→ About this exercise
Once a line is found to contain "early", copy it out of the listing.

→ Records

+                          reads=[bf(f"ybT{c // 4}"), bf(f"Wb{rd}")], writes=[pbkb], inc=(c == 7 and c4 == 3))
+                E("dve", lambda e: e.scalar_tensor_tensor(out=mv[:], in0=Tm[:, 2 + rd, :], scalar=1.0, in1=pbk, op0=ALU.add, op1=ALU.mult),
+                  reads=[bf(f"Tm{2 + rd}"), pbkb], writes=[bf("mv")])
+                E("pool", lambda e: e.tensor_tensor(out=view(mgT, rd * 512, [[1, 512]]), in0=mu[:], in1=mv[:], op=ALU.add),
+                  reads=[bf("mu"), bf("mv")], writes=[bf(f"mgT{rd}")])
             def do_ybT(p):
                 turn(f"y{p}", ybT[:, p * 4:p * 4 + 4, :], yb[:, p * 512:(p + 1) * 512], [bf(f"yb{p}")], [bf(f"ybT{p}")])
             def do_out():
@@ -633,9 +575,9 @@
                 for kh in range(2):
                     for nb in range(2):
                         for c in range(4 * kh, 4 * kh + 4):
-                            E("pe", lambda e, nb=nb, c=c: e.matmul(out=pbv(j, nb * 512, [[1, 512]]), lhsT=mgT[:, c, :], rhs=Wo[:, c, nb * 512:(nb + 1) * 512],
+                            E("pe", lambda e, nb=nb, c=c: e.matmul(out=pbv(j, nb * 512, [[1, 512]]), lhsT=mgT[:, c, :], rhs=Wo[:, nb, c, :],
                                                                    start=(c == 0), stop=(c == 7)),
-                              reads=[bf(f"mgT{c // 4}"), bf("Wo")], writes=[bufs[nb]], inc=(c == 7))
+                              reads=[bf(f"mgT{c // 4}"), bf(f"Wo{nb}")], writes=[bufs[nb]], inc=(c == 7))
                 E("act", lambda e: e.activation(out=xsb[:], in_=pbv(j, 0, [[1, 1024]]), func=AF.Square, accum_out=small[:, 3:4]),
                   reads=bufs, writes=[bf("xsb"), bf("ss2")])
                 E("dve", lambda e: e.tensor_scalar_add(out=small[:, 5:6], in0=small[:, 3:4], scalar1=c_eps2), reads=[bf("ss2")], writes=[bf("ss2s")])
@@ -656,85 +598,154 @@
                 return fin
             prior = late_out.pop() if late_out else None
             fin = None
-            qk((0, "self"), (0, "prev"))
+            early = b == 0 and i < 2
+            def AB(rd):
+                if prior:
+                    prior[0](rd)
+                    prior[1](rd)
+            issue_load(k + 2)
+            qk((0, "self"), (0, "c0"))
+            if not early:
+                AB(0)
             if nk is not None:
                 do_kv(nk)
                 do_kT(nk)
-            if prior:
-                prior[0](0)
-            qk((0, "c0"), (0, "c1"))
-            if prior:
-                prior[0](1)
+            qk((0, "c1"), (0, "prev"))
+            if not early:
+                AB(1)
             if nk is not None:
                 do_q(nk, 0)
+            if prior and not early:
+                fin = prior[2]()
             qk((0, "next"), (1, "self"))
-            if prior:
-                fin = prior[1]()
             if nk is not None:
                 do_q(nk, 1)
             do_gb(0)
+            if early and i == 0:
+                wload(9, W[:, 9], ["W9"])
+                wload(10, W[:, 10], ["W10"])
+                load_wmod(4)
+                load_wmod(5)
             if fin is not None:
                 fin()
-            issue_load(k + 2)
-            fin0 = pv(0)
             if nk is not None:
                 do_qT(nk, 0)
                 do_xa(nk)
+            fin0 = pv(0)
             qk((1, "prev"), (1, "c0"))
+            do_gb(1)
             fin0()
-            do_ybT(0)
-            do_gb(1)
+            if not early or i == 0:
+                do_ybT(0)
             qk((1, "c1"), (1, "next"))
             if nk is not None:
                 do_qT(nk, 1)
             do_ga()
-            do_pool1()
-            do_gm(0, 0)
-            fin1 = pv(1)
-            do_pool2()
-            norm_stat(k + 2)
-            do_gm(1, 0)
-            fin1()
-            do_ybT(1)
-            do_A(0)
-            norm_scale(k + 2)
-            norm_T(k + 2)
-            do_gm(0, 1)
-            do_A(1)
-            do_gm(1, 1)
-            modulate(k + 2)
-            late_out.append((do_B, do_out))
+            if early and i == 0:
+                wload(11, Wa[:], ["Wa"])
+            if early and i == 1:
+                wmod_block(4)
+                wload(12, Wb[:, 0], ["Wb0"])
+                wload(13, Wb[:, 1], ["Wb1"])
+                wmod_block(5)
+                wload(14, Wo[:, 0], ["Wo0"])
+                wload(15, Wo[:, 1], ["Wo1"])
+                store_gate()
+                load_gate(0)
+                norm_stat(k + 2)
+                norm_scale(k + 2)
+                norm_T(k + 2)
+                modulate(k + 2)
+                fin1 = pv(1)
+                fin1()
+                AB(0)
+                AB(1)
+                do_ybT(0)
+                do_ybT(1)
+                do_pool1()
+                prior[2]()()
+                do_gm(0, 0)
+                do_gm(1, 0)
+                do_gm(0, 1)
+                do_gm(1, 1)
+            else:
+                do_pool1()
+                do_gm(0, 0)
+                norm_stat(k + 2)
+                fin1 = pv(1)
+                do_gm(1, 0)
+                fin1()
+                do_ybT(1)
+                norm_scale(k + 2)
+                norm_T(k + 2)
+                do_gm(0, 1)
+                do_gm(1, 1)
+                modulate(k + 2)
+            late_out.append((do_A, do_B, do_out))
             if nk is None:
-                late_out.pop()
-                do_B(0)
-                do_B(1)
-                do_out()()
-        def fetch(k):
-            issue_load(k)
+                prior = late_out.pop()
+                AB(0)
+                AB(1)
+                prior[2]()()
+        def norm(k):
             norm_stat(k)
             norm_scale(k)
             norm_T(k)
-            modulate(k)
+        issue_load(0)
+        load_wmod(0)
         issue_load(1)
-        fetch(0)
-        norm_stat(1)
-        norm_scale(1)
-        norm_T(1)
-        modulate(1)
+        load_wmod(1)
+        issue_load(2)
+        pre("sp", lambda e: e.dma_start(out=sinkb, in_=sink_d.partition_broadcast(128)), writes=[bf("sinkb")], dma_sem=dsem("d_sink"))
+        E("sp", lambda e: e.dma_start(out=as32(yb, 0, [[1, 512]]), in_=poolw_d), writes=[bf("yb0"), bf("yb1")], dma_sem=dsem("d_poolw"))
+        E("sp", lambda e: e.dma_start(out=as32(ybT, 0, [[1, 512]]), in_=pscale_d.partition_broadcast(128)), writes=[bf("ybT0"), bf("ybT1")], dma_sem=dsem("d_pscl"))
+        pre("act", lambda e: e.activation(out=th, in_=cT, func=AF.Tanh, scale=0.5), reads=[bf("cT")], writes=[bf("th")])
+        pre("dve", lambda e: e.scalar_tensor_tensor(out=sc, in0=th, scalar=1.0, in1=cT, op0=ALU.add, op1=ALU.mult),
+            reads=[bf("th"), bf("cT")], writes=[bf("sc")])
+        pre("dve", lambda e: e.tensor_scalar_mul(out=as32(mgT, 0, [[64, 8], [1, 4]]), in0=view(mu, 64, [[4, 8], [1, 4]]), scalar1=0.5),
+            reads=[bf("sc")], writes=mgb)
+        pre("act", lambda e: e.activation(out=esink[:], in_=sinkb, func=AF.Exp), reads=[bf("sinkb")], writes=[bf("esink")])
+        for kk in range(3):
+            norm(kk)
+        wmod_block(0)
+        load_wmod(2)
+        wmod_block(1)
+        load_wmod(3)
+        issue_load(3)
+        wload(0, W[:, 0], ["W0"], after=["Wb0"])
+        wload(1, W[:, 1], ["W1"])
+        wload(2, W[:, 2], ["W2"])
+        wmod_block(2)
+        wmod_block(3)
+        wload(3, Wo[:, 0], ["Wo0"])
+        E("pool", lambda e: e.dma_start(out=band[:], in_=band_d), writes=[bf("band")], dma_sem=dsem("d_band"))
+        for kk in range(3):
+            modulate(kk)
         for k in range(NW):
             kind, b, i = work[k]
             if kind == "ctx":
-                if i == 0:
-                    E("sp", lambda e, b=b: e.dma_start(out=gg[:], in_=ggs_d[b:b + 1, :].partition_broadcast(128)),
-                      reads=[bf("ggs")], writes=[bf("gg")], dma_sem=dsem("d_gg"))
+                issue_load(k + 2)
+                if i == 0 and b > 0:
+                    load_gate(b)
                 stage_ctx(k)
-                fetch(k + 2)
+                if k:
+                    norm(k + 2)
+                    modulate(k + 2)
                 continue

→ Output of the task
+            early = b == 0 and i < 2
+            if not early:
+            if not early:
+            if prior and not early:
+            if early and i == 0:
+            if not early or i == 0:
+            if early and i == 0:
+            if early and i == 1:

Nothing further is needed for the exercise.